The task: Among the entries below, find all lines that include "items" and copy them.

Source data:
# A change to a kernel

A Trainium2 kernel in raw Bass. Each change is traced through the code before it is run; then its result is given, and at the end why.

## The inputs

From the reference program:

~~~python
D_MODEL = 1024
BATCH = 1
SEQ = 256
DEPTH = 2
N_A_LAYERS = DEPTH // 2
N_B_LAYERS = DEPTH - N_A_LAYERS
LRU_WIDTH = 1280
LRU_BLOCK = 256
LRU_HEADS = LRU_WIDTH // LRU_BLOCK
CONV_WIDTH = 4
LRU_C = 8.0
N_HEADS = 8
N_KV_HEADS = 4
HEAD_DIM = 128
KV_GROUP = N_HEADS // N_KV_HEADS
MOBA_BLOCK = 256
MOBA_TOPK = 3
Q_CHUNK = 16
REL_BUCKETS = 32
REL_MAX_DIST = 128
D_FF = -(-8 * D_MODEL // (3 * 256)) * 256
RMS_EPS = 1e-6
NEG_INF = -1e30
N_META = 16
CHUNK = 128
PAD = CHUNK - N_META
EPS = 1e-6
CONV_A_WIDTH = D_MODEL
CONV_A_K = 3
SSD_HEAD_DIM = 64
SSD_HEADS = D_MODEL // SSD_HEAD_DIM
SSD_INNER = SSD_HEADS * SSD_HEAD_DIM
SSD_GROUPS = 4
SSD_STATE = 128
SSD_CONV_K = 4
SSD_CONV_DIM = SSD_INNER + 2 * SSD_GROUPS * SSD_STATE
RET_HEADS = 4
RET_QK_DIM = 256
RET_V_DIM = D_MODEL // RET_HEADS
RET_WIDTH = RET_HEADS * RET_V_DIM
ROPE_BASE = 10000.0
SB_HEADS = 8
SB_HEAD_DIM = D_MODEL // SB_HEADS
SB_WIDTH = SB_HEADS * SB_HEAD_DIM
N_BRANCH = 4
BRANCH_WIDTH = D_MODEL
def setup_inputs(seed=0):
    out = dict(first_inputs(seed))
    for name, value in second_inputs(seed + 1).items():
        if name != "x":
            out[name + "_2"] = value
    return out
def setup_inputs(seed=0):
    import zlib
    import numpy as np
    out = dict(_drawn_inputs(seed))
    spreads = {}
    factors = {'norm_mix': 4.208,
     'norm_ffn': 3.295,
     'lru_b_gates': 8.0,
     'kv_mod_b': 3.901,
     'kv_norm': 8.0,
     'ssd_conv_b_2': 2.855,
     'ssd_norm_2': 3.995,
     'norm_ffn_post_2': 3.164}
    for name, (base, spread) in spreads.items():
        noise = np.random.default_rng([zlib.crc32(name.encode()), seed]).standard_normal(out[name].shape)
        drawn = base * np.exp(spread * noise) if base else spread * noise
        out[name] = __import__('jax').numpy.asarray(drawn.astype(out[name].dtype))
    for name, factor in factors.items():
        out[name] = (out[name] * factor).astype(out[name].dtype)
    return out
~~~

Exercise solution:
    for name, value in second_inputs(seed + 1).items():
    for name, (base, spread) in spreads.items():
    for name, factor in factors.items():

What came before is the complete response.